Exercise details: An exact copy of all the data is required.

**** Material provided

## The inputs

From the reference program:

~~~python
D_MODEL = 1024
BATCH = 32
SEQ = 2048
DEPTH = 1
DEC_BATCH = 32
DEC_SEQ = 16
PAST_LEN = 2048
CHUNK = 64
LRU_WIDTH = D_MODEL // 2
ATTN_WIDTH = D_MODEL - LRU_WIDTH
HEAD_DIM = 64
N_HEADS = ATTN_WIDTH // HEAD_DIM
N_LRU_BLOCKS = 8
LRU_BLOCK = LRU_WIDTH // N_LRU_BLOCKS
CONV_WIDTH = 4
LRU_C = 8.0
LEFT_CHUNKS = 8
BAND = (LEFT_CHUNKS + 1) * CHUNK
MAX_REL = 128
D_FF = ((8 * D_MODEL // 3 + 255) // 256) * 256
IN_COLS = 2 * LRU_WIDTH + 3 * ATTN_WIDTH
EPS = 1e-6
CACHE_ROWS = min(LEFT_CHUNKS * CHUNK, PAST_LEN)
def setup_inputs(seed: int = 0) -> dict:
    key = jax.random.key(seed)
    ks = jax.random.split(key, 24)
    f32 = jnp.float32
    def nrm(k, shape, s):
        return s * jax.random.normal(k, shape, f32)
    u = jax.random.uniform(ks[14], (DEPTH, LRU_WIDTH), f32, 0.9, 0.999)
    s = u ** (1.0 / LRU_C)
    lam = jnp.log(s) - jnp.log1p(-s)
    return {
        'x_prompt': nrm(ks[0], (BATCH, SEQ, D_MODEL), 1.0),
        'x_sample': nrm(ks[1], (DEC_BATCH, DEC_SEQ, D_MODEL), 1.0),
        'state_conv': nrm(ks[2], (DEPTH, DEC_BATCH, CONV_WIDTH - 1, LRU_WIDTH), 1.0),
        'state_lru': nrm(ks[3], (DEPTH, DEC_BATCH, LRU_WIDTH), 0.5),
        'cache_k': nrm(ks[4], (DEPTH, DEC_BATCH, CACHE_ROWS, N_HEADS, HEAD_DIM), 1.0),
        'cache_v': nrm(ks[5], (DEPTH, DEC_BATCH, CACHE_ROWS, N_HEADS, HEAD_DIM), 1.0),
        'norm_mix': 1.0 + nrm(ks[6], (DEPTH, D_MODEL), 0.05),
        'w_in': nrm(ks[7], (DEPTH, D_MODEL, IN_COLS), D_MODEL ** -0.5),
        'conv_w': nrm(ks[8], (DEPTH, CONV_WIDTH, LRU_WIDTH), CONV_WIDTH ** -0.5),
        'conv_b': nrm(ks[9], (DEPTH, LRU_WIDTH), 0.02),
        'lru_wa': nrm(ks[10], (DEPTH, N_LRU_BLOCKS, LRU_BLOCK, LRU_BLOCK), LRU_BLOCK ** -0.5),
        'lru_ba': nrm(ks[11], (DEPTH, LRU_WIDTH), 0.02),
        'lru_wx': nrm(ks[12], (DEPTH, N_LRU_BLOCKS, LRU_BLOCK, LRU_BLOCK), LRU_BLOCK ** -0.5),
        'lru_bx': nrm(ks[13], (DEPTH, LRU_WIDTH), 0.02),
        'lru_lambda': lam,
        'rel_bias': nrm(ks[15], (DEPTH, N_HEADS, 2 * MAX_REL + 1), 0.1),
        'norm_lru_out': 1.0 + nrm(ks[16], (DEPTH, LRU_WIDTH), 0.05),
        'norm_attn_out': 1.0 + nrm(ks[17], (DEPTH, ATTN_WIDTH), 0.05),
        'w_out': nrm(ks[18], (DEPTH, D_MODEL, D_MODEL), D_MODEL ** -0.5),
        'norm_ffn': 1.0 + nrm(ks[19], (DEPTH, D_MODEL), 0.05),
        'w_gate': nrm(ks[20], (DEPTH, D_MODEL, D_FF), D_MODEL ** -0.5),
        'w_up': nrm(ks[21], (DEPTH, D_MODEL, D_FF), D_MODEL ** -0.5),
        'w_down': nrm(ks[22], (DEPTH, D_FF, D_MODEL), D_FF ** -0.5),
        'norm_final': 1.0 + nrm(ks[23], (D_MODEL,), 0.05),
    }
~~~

********

Response to this task:
## The inputs

From the reference program:

~~~python
D_MODEL = 1024
BATCH = 32
SEQ = 2048
DEPTH = 1
DEC_BATCH = 32
DEC_SEQ = 16
PAST_LEN = 2048
CHUNK = 64
LRU_WIDTH = D_MODEL // 2
ATTN_WIDTH = D_MODEL - LRU_WIDTH
HEAD_DIM = 64
N_HEADS = ATTN_WIDTH // HEAD_DIM
N_LRU_BLOCKS = 8
LRU_BLOCK = LRU_WIDTH // N_LRU_BLOCKS
CONV_WIDTH = 4
LRU_C = 8.0
LEFT_CHUNKS = 8
BAND = (LEFT_CHUNKS + 1) * CHUNK
MAX_REL = 128
D_FF = ((8 * D_MODEL // 3 + 255) // 256) * 256
IN_COLS = 2 * LRU_WIDTH + 3 * ATTN_WIDTH
EPS = 1e-6
CACHE_ROWS = min(LEFT_CHUNKS * CHUNK, PAST_LEN)
def setup_inputs(seed: int = 0) -> dict:
    key = jax.random.key(seed)
    ks = jax.random.split(key, 24)
    f32 = jnp.float32
    def nrm(k, shape, s):
        return s * jax.random.normal(k, shape, f32)
    u = jax.random.uniform(ks[14], (DEPTH, LRU_WIDTH), f32, 0.9, 0.999)
    s = u ** (1.0 / LRU_C)
    lam = jnp.log(s) - jnp.log1p(-s)
    return {
        'x_prompt': nrm(ks[0], (BATCH, SEQ, D_MODEL), 1.0),
        'x_sample': nrm(ks[1], (DEC_BATCH, DEC_SEQ, D_MODEL), 1.0),
        'state_conv': nrm(ks[2], (DEPTH, DEC_BATCH, CONV_WIDTH - 1, LRU_WIDTH), 1.0),
        'state_lru': nrm(ks[3], (DEPTH, DEC_BATCH, LRU_WIDTH), 0.5),
        'cache_k': nrm(ks[4], (DEPTH, DEC_BATCH, CACHE_ROWS, N_HEADS, HEAD_DIM), 1.0),
        'cache_v': nrm(ks[5], (DEPTH, DEC_BATCH, CACHE_ROWS, N_HEADS, HEAD_DIM), 1.0),
        'norm_mix': 1.0 + nrm(ks[6], (DEPTH, D_MODEL), 0.05),
        'w_in': nrm(ks[7], (DEPTH, D_MODEL, IN_COLS), D_MODEL ** -0.5),
        'conv_w': nrm(ks[8], (DEPTH, CONV_WIDTH, LRU_WIDTH), CONV_WIDTH ** -0.5),
        'conv_b': nrm(ks[9], (DEPTH, LRU_WIDTH), 0.02),
        'lru_wa': nrm(ks[10], (DEPTH, N_LRU_BLOCKS, LRU_BLOCK, LRU_BLOCK), LRU_BLOCK ** -0.5),
        'lru_ba': nrm(ks[11], (DEPTH, LRU_WIDTH), 0.02),
        'lru_wx': nrm(ks[12], (DEPTH, N_LRU_BLOCKS, LRU_BLOCK, LRU_BLOCK), LRU_BLOCK ** -0.5),
        'lru_bx': nrm(ks[13], (DEPTH, LRU_WIDTH), 0.02),
        'lru_lambda': lam,
        'rel_bias': nrm(ks[15], (DEPTH, N_HEADS, 2 * MAX_REL + 1), 0.1),
        'norm_lru_out': 1.0 + nrm(ks[16], (DEPTH, LRU_WIDTH), 0.05),
        'norm_attn_out': 1.0 + nrm(ks[17], (DEPTH, ATTN_WIDTH), 0.05),
        'w_out': nrm(ks[18], (DEPTH, D_MODEL, D_MODEL), D_MODEL ** -0.5),
        'norm_ffn': 1.0 + nrm(ks[19], (DEPTH, D_MODEL), 0.05),
        'w_gate': nrm(ks[20], (DEPTH, D_MODEL, D_FF), D_MODEL ** -0.5),
        'w_up': nrm(ks[21], (DEPTH, D_MODEL, D_FF), D_MODEL ** -0.5),
        'w_down': nrm(ks[22], (DEPTH, D_FF, D_MODEL), D_FF ** -0.5),
        'norm_final': 1.0 + nrm(ks[23], (D_MODEL,), 0.05),
    }
~~~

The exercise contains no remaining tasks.